Stored records

--- START ---

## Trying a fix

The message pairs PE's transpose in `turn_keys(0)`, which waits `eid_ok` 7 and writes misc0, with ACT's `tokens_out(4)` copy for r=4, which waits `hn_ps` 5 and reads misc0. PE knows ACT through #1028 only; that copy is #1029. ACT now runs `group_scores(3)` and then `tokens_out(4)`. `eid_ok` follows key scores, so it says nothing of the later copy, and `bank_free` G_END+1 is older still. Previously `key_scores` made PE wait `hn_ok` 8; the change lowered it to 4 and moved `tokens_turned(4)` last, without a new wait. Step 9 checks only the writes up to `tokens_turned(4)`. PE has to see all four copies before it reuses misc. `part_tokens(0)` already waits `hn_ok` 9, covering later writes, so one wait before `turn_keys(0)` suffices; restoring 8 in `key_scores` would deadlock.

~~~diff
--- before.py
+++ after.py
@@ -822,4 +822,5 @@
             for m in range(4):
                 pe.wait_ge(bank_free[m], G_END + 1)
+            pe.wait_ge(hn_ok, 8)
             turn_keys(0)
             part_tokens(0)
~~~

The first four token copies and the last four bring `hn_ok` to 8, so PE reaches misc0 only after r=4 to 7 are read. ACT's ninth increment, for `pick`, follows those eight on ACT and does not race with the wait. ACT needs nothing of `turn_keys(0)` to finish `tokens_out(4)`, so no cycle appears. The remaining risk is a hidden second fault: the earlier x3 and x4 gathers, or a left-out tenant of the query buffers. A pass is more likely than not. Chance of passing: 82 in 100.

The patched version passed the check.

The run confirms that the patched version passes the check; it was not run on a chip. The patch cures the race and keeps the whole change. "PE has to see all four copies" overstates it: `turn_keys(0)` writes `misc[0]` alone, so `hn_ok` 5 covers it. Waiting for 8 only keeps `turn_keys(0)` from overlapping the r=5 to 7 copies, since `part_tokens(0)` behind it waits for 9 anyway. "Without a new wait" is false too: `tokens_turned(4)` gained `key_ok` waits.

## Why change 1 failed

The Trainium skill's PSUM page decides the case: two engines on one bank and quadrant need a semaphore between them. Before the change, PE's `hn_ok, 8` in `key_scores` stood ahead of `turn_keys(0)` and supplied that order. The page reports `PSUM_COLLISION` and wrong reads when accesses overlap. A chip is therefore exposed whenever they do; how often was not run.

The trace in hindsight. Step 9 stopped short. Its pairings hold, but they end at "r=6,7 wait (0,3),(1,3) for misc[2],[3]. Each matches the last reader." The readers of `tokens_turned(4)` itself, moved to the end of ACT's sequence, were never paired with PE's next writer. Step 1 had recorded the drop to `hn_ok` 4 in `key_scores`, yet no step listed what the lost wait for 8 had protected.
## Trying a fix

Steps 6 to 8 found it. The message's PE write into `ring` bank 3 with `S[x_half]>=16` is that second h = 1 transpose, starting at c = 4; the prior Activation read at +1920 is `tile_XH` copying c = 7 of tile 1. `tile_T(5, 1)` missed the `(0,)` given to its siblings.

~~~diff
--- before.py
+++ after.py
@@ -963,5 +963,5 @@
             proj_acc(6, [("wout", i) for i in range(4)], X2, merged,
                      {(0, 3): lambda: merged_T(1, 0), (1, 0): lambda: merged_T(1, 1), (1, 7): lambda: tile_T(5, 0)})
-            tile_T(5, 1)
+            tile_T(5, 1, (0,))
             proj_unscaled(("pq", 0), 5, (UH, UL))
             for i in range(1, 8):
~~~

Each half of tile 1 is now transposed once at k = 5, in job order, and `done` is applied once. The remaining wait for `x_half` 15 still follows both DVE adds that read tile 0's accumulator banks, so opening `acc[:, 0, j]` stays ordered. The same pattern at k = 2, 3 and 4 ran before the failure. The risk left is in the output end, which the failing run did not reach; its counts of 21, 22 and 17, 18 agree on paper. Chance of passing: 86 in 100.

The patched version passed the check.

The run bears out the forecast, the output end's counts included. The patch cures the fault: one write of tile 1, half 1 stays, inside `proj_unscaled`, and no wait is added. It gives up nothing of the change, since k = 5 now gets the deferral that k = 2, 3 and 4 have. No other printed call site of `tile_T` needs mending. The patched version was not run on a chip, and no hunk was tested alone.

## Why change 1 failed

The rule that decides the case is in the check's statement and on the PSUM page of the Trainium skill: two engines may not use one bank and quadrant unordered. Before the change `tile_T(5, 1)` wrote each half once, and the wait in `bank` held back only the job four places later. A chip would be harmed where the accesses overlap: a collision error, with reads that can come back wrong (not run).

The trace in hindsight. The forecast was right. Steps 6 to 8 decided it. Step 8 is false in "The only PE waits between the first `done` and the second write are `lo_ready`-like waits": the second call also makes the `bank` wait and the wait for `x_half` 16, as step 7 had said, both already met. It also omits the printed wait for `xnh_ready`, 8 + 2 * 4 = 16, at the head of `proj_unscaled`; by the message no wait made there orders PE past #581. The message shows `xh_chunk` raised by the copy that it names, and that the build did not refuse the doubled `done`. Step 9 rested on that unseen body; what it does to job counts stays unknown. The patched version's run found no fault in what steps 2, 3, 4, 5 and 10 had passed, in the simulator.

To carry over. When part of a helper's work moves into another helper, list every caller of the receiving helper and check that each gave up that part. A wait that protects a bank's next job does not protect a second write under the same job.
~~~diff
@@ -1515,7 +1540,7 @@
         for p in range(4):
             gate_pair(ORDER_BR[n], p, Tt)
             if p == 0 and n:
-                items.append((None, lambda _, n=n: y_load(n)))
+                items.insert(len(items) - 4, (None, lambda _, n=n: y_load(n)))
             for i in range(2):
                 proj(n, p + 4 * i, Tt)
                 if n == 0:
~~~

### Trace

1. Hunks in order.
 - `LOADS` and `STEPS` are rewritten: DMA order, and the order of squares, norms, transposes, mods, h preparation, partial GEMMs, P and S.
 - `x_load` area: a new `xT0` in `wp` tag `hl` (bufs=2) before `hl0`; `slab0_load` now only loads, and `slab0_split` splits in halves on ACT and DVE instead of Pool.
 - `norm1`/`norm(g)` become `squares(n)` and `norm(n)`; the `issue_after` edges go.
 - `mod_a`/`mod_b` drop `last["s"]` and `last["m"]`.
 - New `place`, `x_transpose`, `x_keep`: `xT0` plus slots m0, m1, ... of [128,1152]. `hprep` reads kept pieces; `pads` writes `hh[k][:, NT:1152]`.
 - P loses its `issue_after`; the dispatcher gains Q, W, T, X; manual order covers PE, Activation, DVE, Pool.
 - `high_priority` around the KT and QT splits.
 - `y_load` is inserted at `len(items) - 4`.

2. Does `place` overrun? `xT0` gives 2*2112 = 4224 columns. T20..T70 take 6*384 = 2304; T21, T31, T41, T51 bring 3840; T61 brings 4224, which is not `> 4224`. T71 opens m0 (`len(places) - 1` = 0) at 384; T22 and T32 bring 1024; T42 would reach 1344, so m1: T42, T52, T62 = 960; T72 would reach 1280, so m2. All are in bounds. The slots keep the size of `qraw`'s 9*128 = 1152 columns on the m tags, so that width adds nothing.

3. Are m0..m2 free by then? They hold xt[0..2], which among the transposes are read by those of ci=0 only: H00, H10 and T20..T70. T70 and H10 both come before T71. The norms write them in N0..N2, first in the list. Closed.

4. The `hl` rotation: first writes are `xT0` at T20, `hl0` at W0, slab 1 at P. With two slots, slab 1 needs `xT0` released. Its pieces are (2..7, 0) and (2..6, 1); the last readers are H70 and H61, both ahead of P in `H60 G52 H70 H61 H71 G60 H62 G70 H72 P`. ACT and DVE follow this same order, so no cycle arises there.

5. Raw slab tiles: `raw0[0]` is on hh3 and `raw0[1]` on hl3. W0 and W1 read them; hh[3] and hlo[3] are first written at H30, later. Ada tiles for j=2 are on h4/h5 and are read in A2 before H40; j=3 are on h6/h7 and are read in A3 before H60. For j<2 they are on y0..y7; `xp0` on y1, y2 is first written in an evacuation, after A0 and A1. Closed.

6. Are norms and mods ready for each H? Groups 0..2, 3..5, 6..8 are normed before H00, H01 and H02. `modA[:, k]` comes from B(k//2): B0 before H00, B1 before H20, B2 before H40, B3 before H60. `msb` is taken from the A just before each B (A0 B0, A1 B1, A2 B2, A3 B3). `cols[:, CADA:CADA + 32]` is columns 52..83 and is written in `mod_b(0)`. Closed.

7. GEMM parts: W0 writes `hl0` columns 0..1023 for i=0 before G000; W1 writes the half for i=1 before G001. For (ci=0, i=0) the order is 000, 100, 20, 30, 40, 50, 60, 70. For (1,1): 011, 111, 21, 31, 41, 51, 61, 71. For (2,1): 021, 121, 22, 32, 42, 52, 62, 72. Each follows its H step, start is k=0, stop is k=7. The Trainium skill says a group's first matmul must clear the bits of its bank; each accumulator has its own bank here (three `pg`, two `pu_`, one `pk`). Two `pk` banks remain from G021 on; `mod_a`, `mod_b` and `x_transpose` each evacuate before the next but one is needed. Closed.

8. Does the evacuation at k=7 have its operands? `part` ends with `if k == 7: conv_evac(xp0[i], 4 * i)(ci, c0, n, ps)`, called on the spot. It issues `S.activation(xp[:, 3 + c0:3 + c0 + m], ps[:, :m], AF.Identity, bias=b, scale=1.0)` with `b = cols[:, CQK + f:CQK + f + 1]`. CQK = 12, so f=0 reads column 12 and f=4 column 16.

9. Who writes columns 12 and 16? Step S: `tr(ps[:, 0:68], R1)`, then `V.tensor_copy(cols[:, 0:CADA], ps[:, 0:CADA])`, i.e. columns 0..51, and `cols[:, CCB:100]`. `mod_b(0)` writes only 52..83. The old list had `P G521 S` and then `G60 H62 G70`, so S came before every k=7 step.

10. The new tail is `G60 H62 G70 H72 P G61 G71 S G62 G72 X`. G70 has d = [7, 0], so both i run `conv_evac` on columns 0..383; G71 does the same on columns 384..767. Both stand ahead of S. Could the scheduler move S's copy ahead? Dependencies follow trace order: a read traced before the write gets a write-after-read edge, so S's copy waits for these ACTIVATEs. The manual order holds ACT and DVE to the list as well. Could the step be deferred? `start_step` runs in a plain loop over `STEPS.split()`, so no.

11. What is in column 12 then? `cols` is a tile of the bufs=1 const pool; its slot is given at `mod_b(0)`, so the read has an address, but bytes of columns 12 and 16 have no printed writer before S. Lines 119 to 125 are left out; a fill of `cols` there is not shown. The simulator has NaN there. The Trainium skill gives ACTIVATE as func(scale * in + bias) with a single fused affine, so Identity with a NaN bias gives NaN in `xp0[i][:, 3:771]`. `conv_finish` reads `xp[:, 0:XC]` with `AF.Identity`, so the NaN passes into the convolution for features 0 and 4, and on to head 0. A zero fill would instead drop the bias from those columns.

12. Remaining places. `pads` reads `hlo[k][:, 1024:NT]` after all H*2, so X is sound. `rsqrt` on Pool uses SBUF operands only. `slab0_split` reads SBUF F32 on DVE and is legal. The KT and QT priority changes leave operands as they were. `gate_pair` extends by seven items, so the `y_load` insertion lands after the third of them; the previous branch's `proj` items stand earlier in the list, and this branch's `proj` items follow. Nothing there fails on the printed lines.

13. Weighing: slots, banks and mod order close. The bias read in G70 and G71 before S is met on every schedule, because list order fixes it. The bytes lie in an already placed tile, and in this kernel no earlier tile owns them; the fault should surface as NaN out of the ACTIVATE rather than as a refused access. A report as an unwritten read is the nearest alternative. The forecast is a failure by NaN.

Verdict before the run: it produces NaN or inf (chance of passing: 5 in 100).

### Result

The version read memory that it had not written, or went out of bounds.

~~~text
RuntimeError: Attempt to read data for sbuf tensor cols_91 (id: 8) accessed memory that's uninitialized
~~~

--- END ---

• Exercise aim: Search the data for "Verdict before the". Beginning with that line, set down every line through the last exactly.

• Answer box:
Verdict before the run: it produces NaN or inf (chance of passing: 5 in 100).

### Result

The version read memory that it had not written, or went out of bounds.

~~~text
RuntimeError: Attempt to read data for sbuf tensor cols_91 (id: 8) accessed memory that's uninitialized
~~~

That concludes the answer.